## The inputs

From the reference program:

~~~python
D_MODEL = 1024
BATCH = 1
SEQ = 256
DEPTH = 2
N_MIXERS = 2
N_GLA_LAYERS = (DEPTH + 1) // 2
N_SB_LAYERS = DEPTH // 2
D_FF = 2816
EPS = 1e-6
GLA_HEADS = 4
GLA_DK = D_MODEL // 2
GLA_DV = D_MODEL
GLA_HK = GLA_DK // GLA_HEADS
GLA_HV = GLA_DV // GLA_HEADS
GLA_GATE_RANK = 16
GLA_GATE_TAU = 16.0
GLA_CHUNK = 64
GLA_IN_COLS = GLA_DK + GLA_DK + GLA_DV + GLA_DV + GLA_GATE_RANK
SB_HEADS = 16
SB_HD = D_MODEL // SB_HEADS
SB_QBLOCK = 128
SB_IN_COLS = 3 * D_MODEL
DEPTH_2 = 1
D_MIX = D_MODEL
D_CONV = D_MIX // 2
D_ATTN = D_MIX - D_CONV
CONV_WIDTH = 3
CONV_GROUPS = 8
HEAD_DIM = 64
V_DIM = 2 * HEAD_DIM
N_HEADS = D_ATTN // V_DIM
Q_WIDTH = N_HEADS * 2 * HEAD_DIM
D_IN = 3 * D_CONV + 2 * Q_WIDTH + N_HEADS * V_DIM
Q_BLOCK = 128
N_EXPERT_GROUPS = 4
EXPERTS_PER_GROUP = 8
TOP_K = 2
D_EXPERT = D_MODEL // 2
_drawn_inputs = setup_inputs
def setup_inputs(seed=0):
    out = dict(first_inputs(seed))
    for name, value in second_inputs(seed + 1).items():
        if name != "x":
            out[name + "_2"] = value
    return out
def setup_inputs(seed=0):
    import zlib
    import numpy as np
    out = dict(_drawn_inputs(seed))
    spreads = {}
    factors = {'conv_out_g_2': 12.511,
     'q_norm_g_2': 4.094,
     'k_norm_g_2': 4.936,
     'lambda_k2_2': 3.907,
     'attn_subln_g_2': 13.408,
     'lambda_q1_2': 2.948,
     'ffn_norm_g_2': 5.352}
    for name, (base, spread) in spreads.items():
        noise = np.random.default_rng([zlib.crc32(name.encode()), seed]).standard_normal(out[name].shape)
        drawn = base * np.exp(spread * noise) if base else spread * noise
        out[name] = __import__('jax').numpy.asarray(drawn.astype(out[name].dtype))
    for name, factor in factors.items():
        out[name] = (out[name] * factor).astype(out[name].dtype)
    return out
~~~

Assignment:
Exactly as they appear, please write out the lines from the opening of the listing above down to the line containing "SB_QBLOCK = 128", with both end lines included.

Response:
## The inputs

From the reference program:

~~~python
D_MODEL = 1024
BATCH = 1
SEQ = 256
DEPTH = 2
N_MIXERS = 2
N_GLA_LAYERS = (DEPTH + 1) // 2
N_SB_LAYERS = DEPTH // 2
D_FF = 2816
EPS = 1e-6
GLA_HEADS = 4
GLA_DK = D_MODEL // 2
GLA_DV = D_MODEL
GLA_HK = GLA_DK // GLA_HEADS
GLA_HV = GLA_DV // GLA_HEADS
GLA_GATE_RANK = 16
GLA_GATE_TAU = 16.0
GLA_CHUNK = 64
GLA_IN_COLS = GLA_DK + GLA_DK + GLA_DV + GLA_DV + GLA_GATE_RANK
SB_HEADS = 16
SB_HD = D_MODEL // SB_HEADS
SB_QBLOCK = 128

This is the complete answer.